Your objective →
Only the line containing "The run bears" and those after it, up to the end of the records below, are to be set down, exactly as written.

Source data →
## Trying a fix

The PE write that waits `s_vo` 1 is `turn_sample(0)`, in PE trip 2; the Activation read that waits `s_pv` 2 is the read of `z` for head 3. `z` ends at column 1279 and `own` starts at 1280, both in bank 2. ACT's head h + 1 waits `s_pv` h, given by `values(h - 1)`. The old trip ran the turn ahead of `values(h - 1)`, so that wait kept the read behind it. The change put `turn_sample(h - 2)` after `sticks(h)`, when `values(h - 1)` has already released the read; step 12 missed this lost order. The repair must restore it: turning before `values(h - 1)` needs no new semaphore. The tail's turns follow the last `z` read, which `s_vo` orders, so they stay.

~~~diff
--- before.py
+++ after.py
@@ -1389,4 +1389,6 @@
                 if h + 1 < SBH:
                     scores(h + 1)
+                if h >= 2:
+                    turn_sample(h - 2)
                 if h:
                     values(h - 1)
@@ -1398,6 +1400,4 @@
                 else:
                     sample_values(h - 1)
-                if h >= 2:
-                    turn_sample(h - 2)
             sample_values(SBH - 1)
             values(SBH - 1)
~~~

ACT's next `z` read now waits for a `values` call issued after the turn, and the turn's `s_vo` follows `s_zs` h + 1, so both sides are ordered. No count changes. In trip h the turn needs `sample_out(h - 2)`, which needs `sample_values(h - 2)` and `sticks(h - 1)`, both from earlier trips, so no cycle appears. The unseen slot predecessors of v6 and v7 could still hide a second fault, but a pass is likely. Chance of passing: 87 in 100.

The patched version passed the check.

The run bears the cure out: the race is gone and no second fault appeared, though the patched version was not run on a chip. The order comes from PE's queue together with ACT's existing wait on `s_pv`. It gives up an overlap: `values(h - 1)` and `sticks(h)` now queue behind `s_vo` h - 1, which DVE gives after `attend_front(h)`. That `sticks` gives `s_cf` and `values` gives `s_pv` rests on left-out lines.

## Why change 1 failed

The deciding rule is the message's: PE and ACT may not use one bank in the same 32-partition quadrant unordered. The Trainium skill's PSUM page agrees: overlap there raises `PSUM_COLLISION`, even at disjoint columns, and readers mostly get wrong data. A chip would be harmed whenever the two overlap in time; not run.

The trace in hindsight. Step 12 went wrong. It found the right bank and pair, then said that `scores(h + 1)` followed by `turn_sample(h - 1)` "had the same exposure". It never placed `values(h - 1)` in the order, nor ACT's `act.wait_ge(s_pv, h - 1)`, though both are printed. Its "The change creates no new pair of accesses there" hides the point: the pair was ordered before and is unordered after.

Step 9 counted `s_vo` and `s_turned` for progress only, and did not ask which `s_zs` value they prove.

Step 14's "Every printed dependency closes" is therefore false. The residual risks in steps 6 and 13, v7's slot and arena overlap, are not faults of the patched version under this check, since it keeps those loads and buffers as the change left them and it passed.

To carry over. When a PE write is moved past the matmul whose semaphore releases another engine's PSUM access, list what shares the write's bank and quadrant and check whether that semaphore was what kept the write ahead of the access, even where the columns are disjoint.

Your solution →
The run bears the cure out: the race is gone and no second fault appeared, though the patched version was not run on a chip. The order comes from PE's queue together with ACT's existing wait on `s_pv`. It gives up an overlap: `values(h - 1)` and `sticks(h)` now queue behind `s_vo` h - 1, which DVE gives after `attend_front(h)`. That `sticks` gives `s_cf` and `values` gives `s_pv` rests on left-out lines.

## Why change 1 failed

The deciding rule is the message's: PE and ACT may not use one bank in the same 32-partition quadrant unordered. The Trainium skill's PSUM page agrees: overlap there raises `PSUM_COLLISION`, even at disjoint columns, and readers mostly get wrong data. A chip would be harmed whenever the two overlap in time; not run.

The trace in hindsight. Step 12 went wrong. It found the right bank and pair, then said that `scores(h + 1)` followed by `turn_sample(h - 1)` "had the same exposure". It never placed `values(h - 1)` in the order, nor ACT's `act.wait_ge(s_pv, h - 1)`, though both are printed. Its "The change creates no new pair of accesses there" hides the point: the pair was ordered before and is unordered after.

Step 9 counted `s_vo` and `s_turned` for progress only, and did not ask which `s_zs` value they prove.

Step 14's "Every printed dependency closes" is therefore false. The residual risks in steps 6 and 13, v7's slot and arena overlap, are not faults of the patched version under this check, since it keeps those loads and buffers as the change left them and it passed.

To carry over. When a PE write is moved past the matmul whose semaphore releases another engine's PSUM access, list what shares the write's bank and quadrant and check whether that semaphore was what kept the write ahead of the access, even where the columns are disjoint.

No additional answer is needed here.